Dataset excerpts section start
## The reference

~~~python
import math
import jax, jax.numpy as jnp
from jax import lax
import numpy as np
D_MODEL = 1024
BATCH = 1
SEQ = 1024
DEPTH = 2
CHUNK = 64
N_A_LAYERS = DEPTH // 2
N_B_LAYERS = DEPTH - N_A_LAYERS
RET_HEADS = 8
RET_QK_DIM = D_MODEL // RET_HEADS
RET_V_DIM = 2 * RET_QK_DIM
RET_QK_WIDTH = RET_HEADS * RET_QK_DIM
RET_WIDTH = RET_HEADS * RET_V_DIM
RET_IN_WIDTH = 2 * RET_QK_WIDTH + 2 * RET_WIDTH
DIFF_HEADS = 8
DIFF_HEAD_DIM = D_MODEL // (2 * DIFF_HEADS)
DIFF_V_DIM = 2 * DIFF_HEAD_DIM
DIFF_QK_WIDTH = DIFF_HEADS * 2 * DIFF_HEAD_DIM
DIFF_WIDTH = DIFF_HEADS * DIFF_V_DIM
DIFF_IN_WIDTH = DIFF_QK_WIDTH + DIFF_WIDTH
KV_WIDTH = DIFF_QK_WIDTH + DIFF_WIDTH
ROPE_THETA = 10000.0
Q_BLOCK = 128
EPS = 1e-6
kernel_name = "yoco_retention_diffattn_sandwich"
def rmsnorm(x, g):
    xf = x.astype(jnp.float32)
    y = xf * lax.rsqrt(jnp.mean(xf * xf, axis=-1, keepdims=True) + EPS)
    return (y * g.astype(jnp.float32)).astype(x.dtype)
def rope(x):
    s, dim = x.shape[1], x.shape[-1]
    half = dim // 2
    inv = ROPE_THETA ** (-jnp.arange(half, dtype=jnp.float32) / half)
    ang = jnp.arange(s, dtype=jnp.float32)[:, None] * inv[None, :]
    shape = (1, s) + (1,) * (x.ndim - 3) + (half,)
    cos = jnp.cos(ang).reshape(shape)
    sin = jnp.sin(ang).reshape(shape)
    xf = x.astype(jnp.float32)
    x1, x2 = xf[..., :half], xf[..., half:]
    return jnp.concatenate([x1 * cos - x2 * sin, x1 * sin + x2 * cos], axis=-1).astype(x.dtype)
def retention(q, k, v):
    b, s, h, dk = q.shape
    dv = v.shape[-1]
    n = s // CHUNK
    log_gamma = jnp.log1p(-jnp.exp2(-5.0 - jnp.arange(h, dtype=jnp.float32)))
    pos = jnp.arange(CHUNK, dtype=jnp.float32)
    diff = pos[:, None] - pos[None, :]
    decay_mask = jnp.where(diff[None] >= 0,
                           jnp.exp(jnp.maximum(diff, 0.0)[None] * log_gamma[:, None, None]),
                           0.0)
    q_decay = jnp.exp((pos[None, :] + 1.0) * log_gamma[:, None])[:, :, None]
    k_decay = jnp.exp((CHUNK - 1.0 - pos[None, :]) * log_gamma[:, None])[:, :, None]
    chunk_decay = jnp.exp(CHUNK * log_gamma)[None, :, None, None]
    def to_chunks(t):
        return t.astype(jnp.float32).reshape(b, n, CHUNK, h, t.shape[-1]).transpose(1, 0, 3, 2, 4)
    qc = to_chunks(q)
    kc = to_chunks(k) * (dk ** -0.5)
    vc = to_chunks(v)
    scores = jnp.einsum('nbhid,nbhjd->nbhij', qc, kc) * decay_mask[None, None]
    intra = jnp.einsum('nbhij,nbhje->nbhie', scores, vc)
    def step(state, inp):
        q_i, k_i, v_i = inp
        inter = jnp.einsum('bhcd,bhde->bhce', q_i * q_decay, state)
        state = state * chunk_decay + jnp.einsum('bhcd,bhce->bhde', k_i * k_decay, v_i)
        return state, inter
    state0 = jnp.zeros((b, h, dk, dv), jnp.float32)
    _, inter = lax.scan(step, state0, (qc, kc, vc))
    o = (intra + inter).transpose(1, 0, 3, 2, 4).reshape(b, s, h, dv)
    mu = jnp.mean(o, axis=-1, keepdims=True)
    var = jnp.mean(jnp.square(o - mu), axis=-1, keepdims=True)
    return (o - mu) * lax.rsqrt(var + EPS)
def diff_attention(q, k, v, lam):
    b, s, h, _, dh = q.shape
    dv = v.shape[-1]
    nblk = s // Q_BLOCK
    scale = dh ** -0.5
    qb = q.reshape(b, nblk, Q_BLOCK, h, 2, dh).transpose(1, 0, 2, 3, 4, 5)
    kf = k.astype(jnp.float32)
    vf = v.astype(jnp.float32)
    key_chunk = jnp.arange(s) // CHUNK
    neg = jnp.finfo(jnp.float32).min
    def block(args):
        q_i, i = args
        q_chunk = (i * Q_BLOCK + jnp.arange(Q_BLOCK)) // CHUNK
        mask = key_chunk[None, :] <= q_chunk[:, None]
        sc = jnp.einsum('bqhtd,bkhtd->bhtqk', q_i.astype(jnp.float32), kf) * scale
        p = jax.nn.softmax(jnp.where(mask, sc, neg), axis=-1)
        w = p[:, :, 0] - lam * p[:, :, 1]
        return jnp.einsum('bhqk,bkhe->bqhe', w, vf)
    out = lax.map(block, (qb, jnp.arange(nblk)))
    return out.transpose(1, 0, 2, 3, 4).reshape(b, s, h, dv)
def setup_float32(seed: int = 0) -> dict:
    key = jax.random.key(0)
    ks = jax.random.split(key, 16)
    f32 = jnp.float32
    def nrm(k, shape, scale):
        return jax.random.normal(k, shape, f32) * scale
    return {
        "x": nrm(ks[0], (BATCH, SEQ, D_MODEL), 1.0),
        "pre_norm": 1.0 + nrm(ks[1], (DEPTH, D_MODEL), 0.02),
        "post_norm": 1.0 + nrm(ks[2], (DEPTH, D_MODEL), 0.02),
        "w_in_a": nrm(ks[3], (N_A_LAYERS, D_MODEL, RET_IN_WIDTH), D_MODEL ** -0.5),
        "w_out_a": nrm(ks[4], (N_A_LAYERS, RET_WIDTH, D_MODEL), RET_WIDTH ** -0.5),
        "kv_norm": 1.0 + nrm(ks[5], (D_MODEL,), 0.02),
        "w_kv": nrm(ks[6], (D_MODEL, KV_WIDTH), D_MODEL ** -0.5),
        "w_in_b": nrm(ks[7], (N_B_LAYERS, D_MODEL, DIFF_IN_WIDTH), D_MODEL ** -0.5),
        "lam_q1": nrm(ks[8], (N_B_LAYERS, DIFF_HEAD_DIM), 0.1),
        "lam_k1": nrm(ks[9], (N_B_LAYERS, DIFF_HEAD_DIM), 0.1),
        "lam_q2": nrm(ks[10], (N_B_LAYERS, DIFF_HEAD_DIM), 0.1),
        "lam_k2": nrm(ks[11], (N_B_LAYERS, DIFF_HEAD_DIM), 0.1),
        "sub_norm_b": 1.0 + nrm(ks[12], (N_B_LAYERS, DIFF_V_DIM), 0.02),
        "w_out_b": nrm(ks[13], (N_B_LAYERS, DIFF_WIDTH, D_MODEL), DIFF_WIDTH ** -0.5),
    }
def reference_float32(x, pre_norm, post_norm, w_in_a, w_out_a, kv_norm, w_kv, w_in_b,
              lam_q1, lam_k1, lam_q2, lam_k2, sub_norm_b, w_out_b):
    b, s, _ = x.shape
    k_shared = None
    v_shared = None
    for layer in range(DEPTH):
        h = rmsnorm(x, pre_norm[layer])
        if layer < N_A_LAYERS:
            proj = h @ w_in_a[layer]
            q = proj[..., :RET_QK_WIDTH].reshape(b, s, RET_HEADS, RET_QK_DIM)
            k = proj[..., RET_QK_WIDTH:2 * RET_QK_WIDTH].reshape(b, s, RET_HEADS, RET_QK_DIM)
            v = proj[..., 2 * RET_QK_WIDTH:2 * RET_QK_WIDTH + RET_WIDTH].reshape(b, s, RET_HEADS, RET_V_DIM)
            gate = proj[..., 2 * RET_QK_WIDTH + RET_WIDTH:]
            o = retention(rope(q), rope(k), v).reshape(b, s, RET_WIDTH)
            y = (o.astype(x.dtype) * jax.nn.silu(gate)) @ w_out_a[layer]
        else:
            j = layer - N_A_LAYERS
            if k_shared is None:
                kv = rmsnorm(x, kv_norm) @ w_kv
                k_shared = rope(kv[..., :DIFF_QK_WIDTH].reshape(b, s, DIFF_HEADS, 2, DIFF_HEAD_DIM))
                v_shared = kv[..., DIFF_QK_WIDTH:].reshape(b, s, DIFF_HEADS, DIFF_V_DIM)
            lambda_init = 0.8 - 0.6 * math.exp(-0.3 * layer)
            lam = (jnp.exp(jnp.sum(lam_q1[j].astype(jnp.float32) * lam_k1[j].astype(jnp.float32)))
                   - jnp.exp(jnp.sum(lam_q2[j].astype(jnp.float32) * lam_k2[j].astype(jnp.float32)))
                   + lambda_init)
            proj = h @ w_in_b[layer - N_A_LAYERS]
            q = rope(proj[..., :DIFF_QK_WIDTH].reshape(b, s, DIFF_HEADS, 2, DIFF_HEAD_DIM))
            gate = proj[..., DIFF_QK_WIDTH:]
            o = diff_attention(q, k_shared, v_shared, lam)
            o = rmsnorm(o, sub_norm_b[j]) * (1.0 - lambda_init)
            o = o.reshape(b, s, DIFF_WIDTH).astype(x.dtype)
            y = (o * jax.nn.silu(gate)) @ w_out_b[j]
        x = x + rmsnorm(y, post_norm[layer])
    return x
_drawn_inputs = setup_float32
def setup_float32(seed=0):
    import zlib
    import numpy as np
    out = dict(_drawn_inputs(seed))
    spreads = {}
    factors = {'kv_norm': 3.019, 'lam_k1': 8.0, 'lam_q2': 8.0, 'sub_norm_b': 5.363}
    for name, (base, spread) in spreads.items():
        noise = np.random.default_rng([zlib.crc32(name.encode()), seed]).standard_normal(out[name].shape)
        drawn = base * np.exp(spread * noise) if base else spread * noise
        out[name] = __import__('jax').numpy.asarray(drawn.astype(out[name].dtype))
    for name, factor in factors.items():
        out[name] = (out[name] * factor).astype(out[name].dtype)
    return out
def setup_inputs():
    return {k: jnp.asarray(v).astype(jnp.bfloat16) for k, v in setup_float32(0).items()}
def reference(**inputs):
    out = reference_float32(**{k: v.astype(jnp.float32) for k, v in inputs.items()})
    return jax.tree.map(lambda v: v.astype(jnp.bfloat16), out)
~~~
Dataset excerpts section end
Task description:
The first line of the data, the line with "DIFF_HEADS = 8", and all lines in between are to be copied exactly. Leave out everything else.

Answer space:
## The reference

~~~python
import math
import jax, jax.numpy as jnp
from jax import lax
import numpy as np
D_MODEL = 1024
BATCH = 1
SEQ = 1024
DEPTH = 2
CHUNK = 64
N_A_LAYERS = DEPTH // 2
N_B_LAYERS = DEPTH - N_A_LAYERS
RET_HEADS = 8
RET_QK_DIM = D_MODEL // RET_HEADS
RET_V_DIM = 2 * RET_QK_DIM
RET_QK_WIDTH = RET_HEADS * RET_QK_DIM
RET_WIDTH = RET_HEADS * RET_V_DIM
RET_IN_WIDTH = 2 * RET_QK_WIDTH + 2 * RET_WIDTH
DIFF_HEADS = 8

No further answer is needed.